* [Requirement] Across the entries below, tally every line that holds the string "banks" and reply with the number only.

Entries taken from a collection
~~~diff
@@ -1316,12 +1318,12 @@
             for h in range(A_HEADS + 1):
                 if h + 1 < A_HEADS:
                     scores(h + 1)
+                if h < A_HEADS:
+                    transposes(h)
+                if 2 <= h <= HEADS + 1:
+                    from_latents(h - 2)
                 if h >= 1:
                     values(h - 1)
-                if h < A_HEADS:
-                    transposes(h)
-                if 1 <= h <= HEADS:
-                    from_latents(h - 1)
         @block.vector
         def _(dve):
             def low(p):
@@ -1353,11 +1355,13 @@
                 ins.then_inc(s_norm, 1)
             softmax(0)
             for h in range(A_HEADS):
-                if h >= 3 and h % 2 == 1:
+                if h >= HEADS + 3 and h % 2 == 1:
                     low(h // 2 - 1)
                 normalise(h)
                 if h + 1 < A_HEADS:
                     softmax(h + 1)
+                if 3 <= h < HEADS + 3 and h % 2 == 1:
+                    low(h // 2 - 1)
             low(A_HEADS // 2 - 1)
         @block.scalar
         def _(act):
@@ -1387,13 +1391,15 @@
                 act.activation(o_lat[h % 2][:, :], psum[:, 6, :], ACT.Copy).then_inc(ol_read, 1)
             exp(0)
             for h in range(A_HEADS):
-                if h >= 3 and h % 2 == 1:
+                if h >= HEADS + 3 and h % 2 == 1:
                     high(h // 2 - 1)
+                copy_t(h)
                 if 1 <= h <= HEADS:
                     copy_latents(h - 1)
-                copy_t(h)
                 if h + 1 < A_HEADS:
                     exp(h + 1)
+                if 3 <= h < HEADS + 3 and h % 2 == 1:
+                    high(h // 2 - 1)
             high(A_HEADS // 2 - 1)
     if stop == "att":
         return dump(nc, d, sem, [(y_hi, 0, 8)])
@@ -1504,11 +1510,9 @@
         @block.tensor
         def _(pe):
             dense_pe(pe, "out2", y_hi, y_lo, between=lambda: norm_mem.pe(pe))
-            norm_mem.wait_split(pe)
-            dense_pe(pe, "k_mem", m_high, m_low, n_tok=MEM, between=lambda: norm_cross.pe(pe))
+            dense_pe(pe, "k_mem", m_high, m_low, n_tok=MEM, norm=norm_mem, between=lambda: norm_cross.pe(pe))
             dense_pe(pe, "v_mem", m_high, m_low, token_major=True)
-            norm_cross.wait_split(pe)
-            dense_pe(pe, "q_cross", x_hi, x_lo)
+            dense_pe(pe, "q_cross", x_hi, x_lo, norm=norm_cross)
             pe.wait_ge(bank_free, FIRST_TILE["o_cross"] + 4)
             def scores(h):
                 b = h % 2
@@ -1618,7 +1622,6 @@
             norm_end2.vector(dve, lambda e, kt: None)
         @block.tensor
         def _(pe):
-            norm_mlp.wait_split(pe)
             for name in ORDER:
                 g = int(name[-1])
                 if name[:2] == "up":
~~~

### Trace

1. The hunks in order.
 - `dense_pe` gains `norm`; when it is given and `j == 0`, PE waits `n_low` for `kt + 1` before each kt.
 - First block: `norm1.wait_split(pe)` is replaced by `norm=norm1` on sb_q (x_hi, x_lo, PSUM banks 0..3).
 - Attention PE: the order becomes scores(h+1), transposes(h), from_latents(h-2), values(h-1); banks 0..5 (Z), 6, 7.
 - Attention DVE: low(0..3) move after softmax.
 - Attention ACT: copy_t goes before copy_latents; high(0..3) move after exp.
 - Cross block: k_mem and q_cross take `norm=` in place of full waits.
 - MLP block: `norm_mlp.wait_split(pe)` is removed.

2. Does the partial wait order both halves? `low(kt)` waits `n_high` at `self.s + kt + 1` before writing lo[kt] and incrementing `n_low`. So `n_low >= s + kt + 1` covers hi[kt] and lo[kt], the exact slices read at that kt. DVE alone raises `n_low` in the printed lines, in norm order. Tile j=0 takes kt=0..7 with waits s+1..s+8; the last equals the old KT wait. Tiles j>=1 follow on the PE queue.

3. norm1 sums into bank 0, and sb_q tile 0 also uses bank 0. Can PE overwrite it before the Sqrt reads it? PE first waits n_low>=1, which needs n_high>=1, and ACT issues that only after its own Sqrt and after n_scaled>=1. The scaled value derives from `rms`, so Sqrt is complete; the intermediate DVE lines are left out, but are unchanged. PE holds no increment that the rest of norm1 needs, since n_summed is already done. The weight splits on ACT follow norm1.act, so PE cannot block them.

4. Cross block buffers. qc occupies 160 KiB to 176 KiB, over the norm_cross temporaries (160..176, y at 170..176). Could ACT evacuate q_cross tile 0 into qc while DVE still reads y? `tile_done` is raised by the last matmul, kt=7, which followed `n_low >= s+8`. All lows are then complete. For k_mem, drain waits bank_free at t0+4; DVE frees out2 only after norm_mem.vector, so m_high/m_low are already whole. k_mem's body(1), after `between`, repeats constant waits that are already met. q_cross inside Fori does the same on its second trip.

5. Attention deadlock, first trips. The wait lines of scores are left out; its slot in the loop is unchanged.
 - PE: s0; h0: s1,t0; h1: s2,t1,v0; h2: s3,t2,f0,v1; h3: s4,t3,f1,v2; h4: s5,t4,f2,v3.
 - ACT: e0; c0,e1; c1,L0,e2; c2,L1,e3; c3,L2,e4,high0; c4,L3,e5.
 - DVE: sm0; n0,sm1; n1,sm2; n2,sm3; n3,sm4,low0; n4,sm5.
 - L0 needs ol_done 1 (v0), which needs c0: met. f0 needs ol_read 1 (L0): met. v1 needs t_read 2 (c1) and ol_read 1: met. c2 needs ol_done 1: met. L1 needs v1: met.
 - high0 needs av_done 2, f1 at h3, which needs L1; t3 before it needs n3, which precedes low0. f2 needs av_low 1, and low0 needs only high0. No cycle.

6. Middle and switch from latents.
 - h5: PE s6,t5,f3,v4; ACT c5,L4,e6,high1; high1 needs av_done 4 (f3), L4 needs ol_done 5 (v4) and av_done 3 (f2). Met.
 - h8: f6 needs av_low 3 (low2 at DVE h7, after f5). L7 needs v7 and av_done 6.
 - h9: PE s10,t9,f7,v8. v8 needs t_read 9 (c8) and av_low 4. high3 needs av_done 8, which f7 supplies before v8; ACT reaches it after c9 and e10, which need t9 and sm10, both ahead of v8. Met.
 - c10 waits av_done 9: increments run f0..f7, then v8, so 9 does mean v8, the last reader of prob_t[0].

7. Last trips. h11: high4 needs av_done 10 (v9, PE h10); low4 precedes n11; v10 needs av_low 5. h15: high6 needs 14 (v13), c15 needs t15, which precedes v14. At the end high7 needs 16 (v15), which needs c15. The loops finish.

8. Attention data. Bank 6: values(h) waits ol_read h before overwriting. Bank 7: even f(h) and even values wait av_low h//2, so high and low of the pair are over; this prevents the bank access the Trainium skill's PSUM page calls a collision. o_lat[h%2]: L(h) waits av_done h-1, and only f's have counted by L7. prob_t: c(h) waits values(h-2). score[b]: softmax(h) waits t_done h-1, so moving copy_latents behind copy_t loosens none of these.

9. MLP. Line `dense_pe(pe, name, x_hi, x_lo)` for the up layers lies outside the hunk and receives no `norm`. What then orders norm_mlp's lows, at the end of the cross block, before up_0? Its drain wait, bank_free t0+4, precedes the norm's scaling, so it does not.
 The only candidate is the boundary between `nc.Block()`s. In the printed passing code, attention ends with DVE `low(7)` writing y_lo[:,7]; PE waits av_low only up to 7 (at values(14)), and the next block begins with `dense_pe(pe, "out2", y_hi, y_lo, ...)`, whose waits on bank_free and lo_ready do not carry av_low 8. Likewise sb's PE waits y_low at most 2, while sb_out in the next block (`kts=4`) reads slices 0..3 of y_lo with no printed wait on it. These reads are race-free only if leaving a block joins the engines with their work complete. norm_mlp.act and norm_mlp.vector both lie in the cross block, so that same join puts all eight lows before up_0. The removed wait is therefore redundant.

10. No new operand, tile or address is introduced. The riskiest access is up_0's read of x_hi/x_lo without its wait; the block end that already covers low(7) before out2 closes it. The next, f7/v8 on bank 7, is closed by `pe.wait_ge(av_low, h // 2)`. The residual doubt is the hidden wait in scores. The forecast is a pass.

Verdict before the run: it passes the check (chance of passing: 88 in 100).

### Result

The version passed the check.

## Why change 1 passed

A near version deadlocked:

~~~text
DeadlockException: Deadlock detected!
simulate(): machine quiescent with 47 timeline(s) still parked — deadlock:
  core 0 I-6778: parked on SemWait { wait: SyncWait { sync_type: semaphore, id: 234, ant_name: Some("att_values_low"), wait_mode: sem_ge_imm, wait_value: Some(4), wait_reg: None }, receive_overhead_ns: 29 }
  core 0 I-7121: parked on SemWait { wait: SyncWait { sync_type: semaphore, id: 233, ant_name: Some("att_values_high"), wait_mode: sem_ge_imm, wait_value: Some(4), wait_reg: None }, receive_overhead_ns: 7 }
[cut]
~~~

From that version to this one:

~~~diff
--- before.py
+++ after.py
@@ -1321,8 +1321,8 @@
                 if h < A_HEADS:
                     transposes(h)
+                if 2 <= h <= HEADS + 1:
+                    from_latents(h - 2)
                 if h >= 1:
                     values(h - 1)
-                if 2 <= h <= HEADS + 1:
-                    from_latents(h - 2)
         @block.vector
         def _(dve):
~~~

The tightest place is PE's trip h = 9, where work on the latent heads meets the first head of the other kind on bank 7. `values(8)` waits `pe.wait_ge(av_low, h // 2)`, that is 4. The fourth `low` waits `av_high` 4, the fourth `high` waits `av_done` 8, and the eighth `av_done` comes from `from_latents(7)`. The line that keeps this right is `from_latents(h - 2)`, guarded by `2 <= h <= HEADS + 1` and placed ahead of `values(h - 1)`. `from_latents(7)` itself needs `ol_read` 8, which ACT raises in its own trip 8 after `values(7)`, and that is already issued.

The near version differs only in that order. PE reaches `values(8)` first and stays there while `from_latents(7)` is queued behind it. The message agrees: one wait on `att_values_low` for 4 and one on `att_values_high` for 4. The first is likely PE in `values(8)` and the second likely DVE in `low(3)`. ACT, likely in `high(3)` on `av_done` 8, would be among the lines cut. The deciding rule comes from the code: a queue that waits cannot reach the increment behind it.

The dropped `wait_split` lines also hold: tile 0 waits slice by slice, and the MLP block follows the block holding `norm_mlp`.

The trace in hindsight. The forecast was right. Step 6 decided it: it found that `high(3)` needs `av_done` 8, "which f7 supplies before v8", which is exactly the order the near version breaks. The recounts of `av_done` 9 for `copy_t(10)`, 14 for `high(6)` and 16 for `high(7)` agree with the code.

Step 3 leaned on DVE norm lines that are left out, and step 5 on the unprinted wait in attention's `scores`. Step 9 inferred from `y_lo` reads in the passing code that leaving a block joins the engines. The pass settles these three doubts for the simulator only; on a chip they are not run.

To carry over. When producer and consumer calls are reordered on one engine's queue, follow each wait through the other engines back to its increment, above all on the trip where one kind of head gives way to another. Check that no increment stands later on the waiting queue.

* [Exercise solution] 2